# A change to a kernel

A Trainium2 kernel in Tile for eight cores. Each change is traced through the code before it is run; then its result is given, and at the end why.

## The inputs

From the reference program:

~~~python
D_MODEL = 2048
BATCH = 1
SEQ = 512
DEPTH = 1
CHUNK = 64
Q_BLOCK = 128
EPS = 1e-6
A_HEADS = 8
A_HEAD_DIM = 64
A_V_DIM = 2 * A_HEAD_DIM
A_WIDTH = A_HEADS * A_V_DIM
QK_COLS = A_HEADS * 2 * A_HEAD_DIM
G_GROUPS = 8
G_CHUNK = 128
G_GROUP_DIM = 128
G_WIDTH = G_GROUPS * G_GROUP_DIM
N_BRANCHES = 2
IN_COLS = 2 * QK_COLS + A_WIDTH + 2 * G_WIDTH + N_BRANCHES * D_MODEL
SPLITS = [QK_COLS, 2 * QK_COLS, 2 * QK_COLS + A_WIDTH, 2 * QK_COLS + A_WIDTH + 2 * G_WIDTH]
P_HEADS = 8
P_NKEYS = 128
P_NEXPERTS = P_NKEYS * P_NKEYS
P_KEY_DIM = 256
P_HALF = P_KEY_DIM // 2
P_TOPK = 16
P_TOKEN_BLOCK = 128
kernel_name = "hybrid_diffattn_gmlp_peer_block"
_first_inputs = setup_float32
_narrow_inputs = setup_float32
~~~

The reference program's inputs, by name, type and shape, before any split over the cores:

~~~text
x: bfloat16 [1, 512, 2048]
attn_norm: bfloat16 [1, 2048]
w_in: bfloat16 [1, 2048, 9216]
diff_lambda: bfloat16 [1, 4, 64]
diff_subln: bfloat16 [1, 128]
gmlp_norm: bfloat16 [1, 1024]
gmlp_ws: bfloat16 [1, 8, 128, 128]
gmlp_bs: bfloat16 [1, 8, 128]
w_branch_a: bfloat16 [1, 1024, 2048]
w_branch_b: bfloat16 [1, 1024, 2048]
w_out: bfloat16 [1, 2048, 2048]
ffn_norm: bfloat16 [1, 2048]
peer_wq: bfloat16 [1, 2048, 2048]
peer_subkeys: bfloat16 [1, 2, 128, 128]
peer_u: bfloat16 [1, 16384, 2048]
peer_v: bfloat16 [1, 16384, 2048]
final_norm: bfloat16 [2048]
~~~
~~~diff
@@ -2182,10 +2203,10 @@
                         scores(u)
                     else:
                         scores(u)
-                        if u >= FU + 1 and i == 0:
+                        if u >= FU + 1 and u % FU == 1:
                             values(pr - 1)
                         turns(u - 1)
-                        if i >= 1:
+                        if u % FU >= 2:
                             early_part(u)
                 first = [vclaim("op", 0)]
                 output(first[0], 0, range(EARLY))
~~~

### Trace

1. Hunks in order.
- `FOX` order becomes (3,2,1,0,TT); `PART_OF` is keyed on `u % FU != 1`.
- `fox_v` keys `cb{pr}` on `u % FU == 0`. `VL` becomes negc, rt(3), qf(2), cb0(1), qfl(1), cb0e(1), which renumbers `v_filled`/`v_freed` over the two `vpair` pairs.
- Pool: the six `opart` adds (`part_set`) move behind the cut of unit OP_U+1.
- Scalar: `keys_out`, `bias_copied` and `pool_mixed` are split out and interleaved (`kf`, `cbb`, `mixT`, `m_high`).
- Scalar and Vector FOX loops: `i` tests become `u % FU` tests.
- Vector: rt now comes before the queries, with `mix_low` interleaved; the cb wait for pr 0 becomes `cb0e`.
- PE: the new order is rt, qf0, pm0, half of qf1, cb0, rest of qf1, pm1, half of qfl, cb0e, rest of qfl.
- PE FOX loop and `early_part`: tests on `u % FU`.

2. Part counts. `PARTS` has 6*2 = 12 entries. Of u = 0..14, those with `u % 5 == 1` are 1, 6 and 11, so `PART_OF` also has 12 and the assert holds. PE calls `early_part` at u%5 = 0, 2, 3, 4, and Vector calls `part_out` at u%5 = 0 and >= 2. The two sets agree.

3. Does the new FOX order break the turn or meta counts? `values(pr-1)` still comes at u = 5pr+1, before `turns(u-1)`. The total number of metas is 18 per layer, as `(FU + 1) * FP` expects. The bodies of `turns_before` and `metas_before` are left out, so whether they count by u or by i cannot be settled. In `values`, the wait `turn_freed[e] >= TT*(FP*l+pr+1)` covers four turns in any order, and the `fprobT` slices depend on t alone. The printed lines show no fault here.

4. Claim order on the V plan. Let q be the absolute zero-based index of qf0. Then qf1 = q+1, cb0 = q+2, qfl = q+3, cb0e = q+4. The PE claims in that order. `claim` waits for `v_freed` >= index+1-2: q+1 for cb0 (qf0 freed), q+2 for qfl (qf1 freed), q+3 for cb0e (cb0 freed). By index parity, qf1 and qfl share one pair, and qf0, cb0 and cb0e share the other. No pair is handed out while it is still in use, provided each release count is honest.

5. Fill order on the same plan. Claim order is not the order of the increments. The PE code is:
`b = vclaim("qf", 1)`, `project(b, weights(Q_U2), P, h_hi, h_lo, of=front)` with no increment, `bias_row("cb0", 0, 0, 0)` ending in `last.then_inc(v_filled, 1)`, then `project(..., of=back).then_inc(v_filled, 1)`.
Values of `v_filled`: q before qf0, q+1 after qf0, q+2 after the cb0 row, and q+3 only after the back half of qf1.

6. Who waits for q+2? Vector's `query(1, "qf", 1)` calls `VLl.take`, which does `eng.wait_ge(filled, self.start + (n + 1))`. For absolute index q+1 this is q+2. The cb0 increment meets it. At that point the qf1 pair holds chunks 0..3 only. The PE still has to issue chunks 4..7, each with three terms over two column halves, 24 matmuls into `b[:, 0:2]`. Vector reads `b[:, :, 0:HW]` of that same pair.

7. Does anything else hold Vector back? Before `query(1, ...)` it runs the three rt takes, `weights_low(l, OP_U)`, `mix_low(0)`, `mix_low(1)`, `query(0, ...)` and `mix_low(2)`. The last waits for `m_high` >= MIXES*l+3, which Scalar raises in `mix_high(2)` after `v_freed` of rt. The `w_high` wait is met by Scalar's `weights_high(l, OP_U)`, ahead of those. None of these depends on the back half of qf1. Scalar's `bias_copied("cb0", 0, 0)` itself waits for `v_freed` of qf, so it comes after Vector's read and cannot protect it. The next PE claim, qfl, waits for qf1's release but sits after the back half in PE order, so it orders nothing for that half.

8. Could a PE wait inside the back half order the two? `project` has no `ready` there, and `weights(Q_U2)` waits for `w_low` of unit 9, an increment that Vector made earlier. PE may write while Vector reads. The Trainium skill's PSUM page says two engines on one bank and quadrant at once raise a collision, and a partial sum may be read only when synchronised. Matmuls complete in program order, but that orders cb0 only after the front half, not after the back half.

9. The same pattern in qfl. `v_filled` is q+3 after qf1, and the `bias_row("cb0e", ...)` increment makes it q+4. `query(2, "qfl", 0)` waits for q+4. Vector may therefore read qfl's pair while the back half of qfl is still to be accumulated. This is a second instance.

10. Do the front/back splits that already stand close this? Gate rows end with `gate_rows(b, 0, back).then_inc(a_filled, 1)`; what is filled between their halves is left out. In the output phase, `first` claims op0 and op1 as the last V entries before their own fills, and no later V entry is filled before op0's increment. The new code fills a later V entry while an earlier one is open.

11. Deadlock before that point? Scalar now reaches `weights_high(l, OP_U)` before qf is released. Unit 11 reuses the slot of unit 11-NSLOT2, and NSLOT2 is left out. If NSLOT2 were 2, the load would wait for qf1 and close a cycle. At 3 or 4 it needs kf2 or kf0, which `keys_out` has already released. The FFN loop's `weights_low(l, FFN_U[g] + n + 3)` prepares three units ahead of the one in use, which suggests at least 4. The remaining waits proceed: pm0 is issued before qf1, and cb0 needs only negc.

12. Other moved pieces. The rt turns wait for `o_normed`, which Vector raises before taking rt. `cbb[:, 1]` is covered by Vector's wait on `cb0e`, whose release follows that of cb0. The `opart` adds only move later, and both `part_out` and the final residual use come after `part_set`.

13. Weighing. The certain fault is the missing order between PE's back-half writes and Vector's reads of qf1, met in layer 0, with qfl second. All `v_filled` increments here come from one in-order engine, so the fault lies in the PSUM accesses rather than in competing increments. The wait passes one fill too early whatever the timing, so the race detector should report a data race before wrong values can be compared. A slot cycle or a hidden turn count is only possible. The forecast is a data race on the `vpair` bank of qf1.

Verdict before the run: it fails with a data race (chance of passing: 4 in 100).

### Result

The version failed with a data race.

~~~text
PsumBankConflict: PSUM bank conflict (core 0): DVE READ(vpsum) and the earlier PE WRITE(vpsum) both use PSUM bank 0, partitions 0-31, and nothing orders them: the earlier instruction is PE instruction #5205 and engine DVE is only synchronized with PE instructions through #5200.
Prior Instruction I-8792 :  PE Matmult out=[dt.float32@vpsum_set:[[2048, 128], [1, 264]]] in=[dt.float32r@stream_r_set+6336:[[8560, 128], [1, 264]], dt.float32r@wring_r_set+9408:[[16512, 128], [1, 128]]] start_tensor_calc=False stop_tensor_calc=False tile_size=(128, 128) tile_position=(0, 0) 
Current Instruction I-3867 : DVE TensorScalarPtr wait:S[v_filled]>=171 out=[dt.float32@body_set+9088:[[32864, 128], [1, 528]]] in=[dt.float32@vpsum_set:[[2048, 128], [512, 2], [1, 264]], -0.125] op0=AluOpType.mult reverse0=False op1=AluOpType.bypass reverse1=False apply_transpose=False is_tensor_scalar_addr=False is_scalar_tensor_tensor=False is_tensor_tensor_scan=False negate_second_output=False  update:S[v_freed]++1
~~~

◇ ◇ ◇

### WHAT THE EXERCISE ASKS
The required output is every line above from the one with "- Pool: the" down to the one with "- Scalar and", restated word for word, ends included.

### EXERCISE RESPONSE
- Pool: the six `opart` adds (`part_set`) move behind the cut of unit OP_U+1.
- Scalar: `keys_out`, `bias_copied` and `pool_mixed` are split out and interleaved (`kf`, `cbb`, `mixT`, `m_high`).
- Scalar and Vector FOX loops: `i` tests become `u % FU` tests.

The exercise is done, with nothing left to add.